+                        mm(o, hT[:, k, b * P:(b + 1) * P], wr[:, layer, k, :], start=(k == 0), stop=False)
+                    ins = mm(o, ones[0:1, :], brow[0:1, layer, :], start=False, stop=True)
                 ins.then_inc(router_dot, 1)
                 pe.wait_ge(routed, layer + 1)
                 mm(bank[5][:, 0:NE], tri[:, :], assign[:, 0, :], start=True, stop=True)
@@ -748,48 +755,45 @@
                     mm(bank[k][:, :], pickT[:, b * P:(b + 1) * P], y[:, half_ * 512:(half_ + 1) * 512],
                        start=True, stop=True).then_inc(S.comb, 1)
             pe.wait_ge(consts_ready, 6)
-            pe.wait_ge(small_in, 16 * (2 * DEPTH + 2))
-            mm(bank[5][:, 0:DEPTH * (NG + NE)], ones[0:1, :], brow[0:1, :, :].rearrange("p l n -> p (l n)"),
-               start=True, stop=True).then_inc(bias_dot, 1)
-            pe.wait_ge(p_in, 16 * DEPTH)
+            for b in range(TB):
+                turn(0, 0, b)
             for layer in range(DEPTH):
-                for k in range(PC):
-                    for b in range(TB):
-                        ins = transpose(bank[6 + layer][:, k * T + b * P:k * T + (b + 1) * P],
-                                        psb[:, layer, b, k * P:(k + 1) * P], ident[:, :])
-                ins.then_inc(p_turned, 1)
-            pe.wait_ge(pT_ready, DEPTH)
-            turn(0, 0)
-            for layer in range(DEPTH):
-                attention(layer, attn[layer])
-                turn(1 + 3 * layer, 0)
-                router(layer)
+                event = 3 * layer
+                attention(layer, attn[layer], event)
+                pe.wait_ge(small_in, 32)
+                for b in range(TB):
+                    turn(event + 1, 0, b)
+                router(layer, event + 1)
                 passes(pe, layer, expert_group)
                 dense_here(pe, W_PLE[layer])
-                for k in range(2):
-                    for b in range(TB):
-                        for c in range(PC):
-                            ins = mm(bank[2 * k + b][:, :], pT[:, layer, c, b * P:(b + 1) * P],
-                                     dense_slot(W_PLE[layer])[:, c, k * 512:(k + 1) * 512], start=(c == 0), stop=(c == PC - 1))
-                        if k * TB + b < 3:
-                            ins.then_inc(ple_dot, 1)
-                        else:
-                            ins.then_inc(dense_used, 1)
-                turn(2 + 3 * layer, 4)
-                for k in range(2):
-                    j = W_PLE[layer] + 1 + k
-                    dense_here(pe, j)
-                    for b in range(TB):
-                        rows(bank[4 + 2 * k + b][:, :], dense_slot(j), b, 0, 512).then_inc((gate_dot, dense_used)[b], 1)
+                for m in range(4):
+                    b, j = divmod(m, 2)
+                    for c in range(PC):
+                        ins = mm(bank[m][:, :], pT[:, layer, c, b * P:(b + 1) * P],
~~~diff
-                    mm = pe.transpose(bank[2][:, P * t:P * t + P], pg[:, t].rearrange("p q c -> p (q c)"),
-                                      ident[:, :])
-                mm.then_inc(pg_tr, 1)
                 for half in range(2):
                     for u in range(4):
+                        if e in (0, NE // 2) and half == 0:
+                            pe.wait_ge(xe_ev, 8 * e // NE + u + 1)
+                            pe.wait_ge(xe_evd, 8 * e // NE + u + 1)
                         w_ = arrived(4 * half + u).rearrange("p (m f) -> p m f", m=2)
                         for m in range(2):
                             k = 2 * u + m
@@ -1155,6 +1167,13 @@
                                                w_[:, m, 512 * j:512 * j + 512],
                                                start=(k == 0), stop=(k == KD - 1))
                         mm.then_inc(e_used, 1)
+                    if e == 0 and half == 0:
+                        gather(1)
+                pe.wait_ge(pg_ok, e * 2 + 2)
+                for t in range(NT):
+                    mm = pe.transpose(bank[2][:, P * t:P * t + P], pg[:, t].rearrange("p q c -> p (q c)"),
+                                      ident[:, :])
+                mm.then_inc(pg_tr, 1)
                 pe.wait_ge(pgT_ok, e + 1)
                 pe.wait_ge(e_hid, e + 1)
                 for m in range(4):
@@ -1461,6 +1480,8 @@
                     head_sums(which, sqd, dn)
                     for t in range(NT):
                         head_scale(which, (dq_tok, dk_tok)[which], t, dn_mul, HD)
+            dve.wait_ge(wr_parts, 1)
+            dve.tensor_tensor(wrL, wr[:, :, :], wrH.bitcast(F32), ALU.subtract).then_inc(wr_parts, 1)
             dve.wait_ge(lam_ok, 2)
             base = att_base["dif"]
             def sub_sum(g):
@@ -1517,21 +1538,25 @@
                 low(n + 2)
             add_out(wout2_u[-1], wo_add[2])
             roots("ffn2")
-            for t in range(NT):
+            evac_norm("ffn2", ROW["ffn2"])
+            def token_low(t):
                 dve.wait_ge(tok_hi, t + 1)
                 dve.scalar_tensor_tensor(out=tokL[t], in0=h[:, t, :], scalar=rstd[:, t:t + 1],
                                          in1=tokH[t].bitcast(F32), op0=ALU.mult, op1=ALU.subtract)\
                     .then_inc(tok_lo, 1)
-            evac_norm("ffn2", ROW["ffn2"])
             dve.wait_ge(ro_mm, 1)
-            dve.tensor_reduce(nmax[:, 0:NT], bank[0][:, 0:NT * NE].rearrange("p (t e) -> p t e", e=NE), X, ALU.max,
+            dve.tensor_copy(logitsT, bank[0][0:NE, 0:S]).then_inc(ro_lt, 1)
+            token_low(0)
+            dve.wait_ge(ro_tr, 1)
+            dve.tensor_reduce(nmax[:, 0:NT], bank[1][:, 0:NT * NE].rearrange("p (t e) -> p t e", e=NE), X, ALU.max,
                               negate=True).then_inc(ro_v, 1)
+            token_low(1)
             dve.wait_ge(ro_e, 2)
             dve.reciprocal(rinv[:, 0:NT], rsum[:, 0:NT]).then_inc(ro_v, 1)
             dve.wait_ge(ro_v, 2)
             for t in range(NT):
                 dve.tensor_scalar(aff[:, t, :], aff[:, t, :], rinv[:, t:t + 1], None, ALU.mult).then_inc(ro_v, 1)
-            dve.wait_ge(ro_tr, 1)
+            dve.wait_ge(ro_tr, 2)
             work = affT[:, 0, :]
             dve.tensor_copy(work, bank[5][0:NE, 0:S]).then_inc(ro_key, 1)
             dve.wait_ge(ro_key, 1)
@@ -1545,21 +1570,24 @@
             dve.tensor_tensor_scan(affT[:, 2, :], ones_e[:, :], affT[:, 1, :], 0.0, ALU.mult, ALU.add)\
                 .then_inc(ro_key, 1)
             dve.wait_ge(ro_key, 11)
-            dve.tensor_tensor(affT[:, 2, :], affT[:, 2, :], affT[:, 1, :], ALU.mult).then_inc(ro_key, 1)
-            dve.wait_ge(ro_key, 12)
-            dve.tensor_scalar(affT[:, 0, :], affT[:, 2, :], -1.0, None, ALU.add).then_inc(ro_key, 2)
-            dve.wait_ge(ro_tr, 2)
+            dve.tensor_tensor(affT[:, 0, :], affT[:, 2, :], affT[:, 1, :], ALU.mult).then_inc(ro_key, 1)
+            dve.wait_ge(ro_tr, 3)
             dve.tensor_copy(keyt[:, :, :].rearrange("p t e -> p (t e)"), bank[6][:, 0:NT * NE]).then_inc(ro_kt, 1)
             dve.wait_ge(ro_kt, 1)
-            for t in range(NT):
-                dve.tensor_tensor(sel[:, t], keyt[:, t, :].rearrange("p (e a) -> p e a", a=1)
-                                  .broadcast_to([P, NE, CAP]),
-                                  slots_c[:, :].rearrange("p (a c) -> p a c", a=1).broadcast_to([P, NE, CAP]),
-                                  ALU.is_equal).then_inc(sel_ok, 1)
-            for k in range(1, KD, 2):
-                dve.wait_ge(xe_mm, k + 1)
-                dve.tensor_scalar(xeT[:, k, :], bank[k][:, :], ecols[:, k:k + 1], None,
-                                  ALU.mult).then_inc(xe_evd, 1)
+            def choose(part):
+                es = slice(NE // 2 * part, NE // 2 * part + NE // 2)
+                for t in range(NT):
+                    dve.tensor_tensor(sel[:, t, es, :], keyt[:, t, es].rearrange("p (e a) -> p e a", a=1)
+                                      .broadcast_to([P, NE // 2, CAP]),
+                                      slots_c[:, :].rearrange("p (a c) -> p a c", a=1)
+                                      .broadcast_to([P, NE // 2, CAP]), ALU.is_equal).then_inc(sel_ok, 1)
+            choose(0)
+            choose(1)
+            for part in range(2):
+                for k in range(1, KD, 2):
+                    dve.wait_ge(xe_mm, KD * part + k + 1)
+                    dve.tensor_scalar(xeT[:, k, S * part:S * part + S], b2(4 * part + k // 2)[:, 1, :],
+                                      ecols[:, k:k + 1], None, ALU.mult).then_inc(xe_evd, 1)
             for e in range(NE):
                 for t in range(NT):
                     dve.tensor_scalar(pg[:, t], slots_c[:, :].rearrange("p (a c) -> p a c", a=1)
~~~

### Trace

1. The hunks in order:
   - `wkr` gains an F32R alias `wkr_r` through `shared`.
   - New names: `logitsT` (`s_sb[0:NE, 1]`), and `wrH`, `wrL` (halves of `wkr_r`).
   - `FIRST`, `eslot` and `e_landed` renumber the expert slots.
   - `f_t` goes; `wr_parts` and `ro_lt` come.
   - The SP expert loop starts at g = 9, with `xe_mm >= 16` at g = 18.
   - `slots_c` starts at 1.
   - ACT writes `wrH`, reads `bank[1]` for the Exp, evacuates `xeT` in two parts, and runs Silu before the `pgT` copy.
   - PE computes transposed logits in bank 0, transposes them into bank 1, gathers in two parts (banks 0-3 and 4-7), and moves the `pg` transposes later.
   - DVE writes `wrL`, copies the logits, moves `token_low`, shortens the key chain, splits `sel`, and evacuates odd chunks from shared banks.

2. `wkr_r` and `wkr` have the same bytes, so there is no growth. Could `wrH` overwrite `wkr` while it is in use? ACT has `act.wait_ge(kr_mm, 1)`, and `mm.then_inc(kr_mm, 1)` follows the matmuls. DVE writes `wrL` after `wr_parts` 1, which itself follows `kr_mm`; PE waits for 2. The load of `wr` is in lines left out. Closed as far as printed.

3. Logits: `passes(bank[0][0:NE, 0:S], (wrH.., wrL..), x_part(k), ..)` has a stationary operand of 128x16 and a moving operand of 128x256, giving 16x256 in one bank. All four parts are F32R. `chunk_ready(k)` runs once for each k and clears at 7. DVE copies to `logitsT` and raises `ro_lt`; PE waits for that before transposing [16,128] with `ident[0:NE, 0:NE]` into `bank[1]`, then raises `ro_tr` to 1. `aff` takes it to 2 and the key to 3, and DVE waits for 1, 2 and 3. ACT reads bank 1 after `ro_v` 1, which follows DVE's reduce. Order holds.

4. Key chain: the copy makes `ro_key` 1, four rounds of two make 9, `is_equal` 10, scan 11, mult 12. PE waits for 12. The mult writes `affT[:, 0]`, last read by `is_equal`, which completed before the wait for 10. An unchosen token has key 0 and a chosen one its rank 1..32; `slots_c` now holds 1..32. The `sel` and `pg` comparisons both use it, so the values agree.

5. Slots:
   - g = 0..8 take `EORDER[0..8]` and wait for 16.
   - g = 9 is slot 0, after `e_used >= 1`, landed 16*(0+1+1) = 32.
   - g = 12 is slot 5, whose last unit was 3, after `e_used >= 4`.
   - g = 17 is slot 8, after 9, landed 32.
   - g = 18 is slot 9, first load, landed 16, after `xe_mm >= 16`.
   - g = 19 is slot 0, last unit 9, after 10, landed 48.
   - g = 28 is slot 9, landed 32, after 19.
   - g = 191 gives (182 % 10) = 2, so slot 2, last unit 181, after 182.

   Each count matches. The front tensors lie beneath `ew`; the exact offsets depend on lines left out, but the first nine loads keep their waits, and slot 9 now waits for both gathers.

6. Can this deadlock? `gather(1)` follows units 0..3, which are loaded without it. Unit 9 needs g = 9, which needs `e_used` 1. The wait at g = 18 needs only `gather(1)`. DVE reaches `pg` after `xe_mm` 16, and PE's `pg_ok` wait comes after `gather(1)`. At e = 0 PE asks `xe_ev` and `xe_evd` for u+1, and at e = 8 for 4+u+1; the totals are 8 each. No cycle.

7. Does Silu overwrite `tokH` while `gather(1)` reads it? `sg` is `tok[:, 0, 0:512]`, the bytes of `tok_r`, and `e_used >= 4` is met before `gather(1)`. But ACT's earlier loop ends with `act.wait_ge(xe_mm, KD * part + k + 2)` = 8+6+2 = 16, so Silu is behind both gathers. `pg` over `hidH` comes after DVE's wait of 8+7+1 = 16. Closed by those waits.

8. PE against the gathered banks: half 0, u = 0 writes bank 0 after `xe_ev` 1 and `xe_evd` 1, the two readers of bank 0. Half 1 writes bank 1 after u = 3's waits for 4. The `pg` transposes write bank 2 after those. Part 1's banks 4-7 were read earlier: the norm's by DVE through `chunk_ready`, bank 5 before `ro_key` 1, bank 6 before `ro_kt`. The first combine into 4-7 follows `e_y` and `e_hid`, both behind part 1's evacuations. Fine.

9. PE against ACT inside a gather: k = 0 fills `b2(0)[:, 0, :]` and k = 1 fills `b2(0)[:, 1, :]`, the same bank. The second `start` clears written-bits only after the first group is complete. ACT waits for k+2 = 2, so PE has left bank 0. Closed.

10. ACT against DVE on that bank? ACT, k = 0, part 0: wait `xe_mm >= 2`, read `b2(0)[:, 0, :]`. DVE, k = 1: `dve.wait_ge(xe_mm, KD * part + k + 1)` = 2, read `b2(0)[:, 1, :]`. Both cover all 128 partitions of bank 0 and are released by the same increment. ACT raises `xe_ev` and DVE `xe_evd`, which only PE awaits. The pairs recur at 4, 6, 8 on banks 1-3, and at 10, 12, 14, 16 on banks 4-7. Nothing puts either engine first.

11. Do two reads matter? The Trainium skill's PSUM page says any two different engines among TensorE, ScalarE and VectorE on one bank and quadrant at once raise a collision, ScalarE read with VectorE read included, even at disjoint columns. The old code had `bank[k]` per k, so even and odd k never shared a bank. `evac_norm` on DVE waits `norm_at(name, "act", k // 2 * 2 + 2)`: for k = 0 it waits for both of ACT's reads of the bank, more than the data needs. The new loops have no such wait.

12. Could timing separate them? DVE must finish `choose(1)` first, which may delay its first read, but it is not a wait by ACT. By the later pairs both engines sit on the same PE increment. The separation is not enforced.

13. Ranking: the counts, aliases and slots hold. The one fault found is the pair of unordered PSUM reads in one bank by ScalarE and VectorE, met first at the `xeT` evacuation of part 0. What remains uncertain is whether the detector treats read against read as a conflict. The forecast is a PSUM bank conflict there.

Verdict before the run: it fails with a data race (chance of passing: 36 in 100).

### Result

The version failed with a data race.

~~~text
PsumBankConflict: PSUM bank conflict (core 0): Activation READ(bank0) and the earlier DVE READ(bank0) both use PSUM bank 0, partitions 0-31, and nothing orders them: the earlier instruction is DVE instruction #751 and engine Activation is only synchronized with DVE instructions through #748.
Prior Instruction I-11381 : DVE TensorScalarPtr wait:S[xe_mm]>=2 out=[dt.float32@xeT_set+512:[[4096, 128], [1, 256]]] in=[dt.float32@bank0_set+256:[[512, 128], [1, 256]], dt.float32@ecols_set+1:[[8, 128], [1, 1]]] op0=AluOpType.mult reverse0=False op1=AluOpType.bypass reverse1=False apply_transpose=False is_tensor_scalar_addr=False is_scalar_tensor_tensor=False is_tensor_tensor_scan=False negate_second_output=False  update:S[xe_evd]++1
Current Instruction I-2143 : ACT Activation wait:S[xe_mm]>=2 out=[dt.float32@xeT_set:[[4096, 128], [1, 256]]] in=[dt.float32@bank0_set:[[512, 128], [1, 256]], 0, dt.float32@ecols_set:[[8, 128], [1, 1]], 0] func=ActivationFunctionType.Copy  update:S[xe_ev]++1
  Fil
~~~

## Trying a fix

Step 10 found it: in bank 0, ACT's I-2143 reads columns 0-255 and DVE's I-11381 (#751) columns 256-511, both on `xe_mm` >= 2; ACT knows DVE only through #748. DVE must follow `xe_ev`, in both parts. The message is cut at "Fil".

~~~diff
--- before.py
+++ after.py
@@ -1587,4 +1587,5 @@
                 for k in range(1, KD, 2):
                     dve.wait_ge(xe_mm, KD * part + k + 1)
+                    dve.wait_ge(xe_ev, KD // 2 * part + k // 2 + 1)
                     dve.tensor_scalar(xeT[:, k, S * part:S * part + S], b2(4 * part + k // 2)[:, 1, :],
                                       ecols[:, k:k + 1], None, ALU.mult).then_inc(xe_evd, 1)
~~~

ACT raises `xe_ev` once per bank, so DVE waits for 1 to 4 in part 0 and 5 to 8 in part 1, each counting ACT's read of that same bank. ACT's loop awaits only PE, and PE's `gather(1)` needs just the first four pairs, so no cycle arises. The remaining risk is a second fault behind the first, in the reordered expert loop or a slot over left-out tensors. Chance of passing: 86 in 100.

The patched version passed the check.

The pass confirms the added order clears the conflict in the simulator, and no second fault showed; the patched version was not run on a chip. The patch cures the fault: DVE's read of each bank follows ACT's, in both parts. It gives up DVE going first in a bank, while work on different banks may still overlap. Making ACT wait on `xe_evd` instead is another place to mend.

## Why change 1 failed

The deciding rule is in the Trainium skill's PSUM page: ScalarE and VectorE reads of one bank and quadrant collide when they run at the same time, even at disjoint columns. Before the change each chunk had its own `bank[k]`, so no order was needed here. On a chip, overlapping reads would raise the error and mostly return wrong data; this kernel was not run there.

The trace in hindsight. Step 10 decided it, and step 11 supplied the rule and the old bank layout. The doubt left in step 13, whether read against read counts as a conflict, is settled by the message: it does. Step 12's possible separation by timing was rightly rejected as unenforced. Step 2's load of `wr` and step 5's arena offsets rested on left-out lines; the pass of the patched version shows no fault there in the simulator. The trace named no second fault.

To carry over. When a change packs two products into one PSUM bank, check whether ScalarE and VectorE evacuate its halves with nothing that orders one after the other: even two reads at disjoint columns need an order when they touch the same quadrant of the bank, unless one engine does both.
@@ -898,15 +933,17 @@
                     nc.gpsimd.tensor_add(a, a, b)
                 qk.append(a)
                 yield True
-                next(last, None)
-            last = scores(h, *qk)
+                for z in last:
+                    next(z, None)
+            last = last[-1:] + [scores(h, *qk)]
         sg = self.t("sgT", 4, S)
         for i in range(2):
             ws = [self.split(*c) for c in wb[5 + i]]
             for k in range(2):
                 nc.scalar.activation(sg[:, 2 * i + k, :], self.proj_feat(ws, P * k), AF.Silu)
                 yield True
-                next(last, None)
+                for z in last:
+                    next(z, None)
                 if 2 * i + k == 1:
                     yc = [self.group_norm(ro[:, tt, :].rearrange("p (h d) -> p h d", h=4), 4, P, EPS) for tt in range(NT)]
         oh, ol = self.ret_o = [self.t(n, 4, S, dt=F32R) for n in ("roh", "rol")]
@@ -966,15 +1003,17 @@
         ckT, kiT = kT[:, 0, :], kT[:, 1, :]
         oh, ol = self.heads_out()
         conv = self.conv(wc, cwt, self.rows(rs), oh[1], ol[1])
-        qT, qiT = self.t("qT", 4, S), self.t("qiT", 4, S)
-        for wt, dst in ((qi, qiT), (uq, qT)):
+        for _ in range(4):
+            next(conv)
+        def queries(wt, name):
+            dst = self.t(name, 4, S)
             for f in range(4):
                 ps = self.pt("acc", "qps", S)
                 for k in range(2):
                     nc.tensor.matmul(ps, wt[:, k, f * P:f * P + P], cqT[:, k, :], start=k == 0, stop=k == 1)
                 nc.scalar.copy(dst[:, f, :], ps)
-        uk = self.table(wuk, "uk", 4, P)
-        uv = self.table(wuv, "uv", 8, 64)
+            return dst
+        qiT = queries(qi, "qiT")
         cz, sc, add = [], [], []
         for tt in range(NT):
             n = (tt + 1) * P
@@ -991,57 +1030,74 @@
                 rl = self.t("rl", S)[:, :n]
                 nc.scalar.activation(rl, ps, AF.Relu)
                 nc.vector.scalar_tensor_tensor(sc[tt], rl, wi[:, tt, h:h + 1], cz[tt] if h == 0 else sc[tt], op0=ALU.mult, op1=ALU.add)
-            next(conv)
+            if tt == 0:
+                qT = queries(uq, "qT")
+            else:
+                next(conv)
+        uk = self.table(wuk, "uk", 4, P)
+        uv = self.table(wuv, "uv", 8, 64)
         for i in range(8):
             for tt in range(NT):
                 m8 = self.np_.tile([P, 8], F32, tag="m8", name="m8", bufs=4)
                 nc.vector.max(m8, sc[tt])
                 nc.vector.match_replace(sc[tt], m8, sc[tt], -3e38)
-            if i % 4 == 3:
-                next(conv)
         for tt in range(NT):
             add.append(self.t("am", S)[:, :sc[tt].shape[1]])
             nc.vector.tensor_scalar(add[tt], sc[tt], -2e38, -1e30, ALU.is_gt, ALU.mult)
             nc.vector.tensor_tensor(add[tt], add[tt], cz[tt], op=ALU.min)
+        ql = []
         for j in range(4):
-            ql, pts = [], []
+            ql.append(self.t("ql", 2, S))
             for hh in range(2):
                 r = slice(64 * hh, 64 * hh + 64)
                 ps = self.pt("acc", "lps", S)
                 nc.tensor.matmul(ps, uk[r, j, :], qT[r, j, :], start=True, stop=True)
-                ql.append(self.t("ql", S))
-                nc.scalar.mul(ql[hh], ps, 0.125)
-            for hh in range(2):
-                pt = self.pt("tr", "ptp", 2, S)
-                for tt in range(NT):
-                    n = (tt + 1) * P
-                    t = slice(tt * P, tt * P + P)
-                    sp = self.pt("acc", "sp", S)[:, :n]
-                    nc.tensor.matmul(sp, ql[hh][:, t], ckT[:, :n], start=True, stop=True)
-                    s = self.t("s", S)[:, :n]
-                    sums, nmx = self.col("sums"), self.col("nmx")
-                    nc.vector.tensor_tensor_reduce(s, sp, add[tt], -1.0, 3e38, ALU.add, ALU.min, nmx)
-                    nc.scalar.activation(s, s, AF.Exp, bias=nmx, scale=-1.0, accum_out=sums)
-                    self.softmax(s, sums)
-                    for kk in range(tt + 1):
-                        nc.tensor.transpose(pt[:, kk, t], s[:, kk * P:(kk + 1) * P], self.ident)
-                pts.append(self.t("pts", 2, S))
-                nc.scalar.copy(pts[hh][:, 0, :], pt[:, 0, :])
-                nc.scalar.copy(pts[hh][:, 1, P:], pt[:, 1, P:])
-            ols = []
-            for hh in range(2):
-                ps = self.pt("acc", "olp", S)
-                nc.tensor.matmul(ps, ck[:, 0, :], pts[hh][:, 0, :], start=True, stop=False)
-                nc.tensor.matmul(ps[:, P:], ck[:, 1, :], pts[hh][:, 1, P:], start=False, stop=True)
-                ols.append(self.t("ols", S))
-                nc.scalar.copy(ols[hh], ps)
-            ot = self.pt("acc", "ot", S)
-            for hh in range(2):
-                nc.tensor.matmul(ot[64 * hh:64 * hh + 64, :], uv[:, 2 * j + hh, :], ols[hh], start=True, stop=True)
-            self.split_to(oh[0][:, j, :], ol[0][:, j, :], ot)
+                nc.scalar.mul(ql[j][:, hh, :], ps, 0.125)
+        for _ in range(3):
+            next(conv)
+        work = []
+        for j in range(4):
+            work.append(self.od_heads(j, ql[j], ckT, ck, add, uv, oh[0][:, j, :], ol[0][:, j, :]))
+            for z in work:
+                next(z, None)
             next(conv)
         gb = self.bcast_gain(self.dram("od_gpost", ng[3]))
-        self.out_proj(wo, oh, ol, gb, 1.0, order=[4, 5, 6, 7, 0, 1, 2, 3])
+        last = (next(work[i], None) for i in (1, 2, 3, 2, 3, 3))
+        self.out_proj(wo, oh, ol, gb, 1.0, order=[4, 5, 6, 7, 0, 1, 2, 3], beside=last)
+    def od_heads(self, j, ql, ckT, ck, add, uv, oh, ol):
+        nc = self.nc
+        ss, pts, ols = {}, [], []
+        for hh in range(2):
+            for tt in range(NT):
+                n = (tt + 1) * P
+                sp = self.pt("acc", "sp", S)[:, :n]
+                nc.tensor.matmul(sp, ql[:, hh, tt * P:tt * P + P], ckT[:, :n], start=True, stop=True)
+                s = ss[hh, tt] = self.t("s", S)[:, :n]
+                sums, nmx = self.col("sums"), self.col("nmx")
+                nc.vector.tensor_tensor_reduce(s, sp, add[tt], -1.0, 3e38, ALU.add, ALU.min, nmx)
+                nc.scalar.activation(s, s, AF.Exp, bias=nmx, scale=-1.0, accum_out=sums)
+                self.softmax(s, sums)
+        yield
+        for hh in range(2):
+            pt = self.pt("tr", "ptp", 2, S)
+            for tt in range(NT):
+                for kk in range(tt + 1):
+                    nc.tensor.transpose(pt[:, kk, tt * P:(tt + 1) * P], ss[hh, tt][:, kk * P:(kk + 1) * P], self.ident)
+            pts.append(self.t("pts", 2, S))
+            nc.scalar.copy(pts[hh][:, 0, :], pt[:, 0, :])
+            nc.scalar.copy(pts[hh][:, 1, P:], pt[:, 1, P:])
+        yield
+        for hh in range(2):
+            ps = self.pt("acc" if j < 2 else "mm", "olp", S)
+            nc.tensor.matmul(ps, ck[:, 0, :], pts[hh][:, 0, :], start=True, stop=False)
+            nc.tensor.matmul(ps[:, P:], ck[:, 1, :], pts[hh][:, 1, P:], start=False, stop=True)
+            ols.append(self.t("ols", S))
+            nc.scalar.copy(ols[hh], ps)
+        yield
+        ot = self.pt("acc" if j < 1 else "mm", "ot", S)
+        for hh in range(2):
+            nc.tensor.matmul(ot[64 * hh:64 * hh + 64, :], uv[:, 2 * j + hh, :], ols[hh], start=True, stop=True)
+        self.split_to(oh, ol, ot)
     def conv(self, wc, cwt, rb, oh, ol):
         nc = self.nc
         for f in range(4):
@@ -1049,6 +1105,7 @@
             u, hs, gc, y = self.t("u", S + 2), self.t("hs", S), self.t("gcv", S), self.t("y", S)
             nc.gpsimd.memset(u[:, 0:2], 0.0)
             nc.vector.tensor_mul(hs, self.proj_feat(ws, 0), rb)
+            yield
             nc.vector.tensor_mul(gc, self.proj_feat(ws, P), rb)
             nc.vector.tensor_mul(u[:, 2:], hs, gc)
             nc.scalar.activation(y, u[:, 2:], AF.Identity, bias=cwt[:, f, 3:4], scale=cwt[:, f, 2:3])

____________________

### TASK
Please give back, exactly as it stands above, the stretch from the line with "- g = 12 is" through the line with "6. Can this", and no line outside it.

### TASK RESULT
   - g = 12 is slot 5, whose last unit was 3, after `e_used >= 4`.
   - g = 17 is slot 8, after 9, landed 32.
   - g = 18 is slot 9, first load, landed 16, after `xe_mm >= 16`.
   - g = 19 is slot 0, last unit 9, after 10, landed 48.
   - g = 28 is slot 9, landed 32, after 19.
   - g = 191 gives (182 % 10) = 2, so slot 2, last unit 181, after 182.

   Each count matches. The front tensors lie beneath `ew`; the exact offsets depend on lines left out, but the first nine loads keep their waits, and slot 9 now waits for both gathers.

6. Can this deadlock? `gather(1)` follows units 0..3, which are loaded without it. Unit 9 needs g = 9, which needs `e_used` 1. The wait at g = 18 needs only `gather(1)`. DVE reaches `pg` after `xe_mm` 16, and PE's `pg_ok` wait comes after `gather(1)`. At e = 0 PE asks `xe_ev` and `xe_evd` for u+1, and at e = 8 for 4+u+1; the totals are 8 each. No cycle.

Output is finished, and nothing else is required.